TASK DESCRIPTION = Each line of the material should be retyped without alteration.

TASK INPUT =
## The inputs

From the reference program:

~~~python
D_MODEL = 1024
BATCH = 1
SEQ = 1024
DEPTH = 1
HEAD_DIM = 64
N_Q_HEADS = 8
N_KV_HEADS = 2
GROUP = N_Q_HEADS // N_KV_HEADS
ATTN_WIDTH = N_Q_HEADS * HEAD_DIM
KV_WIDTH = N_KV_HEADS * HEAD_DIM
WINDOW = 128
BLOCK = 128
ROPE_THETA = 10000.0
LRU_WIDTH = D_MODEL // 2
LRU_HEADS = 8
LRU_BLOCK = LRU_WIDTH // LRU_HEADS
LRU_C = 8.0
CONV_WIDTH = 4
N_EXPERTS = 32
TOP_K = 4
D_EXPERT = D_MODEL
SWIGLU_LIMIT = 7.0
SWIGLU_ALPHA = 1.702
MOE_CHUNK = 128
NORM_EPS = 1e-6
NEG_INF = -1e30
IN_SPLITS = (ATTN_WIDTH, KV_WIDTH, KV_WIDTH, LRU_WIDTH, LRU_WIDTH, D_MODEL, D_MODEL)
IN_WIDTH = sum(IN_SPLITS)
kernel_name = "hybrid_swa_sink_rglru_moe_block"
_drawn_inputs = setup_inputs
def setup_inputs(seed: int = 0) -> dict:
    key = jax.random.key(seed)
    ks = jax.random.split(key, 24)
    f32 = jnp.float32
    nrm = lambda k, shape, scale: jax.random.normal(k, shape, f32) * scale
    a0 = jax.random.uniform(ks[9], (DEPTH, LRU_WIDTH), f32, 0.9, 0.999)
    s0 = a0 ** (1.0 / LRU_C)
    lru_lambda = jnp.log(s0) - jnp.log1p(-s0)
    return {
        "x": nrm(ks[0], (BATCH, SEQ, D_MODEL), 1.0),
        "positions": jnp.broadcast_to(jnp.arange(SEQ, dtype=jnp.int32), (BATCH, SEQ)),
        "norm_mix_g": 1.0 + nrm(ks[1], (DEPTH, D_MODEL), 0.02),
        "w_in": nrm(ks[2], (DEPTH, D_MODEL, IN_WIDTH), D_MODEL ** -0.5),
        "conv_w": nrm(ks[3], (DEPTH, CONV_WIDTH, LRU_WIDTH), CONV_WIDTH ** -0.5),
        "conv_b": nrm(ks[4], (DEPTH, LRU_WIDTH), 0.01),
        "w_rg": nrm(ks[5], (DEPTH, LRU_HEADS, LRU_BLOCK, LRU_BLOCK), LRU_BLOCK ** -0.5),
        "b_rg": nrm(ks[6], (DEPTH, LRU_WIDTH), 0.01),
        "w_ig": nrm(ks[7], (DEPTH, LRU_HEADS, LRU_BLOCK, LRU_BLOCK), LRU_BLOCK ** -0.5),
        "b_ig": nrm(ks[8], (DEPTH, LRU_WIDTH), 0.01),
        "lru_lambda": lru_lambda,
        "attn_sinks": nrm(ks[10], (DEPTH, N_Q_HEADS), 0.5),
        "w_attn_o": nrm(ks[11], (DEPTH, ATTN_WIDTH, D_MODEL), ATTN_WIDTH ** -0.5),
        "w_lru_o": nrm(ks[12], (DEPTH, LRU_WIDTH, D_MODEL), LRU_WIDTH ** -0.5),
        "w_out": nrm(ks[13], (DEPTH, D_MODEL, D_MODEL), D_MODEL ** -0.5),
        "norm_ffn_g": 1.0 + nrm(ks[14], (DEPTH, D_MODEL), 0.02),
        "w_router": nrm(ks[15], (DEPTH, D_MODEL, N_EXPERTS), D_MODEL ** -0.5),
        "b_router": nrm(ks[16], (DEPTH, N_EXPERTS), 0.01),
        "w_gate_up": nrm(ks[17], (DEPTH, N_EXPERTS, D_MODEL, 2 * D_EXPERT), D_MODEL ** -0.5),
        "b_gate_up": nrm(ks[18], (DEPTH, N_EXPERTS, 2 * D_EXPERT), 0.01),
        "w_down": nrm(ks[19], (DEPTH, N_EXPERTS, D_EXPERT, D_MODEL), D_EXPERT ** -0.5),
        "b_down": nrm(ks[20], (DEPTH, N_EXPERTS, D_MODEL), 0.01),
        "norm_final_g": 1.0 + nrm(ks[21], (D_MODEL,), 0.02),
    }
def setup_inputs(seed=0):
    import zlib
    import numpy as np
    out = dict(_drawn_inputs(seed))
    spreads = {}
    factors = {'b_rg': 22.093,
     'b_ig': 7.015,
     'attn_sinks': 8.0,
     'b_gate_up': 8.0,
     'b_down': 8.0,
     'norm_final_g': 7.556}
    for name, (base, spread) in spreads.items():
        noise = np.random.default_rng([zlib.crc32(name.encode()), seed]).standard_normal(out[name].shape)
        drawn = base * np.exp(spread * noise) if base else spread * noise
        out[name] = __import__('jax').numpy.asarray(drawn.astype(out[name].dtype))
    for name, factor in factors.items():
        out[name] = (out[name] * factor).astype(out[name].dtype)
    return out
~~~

RESULT FOR THIS EXERCISE =
## The inputs

From the reference program:

~~~python
D_MODEL = 1024
BATCH = 1
SEQ = 1024
DEPTH = 1
HEAD_DIM = 64
N_Q_HEADS = 8
N_KV_HEADS = 2
GROUP = N_Q_HEADS // N_KV_HEADS
ATTN_WIDTH = N_Q_HEADS * HEAD_DIM
KV_WIDTH = N_KV_HEADS * HEAD_DIM
WINDOW = 128
BLOCK = 128
ROPE_THETA = 10000.0
LRU_WIDTH = D_MODEL // 2
LRU_HEADS = 8
LRU_BLOCK = LRU_WIDTH // LRU_HEADS
LRU_C = 8.0
CONV_WIDTH = 4
N_EXPERTS = 32
TOP_K = 4
D_EXPERT = D_MODEL
SWIGLU_LIMIT = 7.0
SWIGLU_ALPHA = 1.702
MOE_CHUNK = 128
NORM_EPS = 1e-6
NEG_INF = -1e30
IN_SPLITS = (ATTN_WIDTH, KV_WIDTH, KV_WIDTH, LRU_WIDTH, LRU_WIDTH, D_MODEL, D_MODEL)
IN_WIDTH = sum(IN_SPLITS)
kernel_name = "hybrid_swa_sink_rglru_moe_block"
_drawn_inputs = setup_inputs
def setup_inputs(seed: int = 0) -> dict:
    key = jax.random.key(seed)
    ks = jax.random.split(key, 24)
    f32 = jnp.float32
    nrm = lambda k, shape, scale: jax.random.normal(k, shape, f32) * scale
    a0 = jax.random.uniform(ks[9], (DEPTH, LRU_WIDTH), f32, 0.9, 0.999)
    s0 = a0 ** (1.0 / LRU_C)
    lru_lambda = jnp.log(s0) - jnp.log1p(-s0)
    return {
        "x": nrm(ks[0], (BATCH, SEQ, D_MODEL), 1.0),
        "positions": jnp.broadcast_to(jnp.arange(SEQ, dtype=jnp.int32), (BATCH, SEQ)),
        "norm_mix_g": 1.0 + nrm(ks[1], (DEPTH, D_MODEL), 0.02),
        "w_in": nrm(ks[2], (DEPTH, D_MODEL, IN_WIDTH), D_MODEL ** -0.5),
        "conv_w": nrm(ks[3], (DEPTH, CONV_WIDTH, LRU_WIDTH), CONV_WIDTH ** -0.5),
        "conv_b": nrm(ks[4], (DEPTH, LRU_WIDTH), 0.01),
        "w_rg": nrm(ks[5], (DEPTH, LRU_HEADS, LRU_BLOCK, LRU_BLOCK), LRU_BLOCK ** -0.5),
        "b_rg": nrm(ks[6], (DEPTH, LRU_WIDTH), 0.01),
        "w_ig": nrm(ks[7], (DEPTH, LRU_HEADS, LRU_BLOCK, LRU_BLOCK), LRU_BLOCK ** -0.5),
        "b_ig": nrm(ks[8], (DEPTH, LRU_WIDTH), 0.01),
        "lru_lambda": lru_lambda,
        "attn_sinks": nrm(ks[10], (DEPTH, N_Q_HEADS), 0.5),
        "w_attn_o": nrm(ks[11], (DEPTH, ATTN_WIDTH, D_MODEL), ATTN_WIDTH ** -0.5),
        "w_lru_o": nrm(ks[12], (DEPTH, LRU_WIDTH, D_MODEL), LRU_WIDTH ** -0.5),
        "w_out": nrm(ks[13], (DEPTH, D_MODEL, D_MODEL), D_MODEL ** -0.5),
        "norm_ffn_g": 1.0 + nrm(ks[14], (DEPTH, D_MODEL), 0.02),
        "w_router": nrm(ks[15], (DEPTH, D_MODEL, N_EXPERTS), D_MODEL ** -0.5),
        "b_router": nrm(ks[16], (DEPTH, N_EXPERTS), 0.01),
        "w_gate_up": nrm(ks[17], (DEPTH, N_EXPERTS, D_MODEL, 2 * D_EXPERT), D_MODEL ** -0.5),
        "b_gate_up": nrm(ks[18], (DEPTH, N_EXPERTS, 2 * D_EXPERT), 0.01),
        "w_down": nrm(ks[19], (DEPTH, N_EXPERTS, D_EXPERT, D_MODEL), D_EXPERT ** -0.5),
        "b_down": nrm(ks[20], (DEPTH, N_EXPERTS, D_MODEL), 0.01),
        "norm_final_g": 1.0 + nrm(ks[21], (D_MODEL,), 0.02),
    }
def setup_inputs(seed=0):
    import zlib
    import numpy as np
    out = dict(_drawn_inputs(seed))
    spreads = {}
    factors = {'b_rg': 22.093,
     'b_ig': 7.015,
     'attn_sinks': 8.0,
     'b_gate_up': 8.0,
     'b_down': 8.0,
     'norm_final_g': 7.556}
    for name, (base, spread) in spreads.items():
        noise = np.random.default_rng([zlib.crc32(name.encode()), seed]).standard_normal(out[name].shape)
        drawn = base * np.exp(spread * noise) if base else spread * noise
        out[name] = __import__('jax').numpy.asarray(drawn.astype(out[name].dtype))
    for name, factor in factors.items():
        out[name] = (out[name] * factor).astype(out[name].dtype)
    return out
~~~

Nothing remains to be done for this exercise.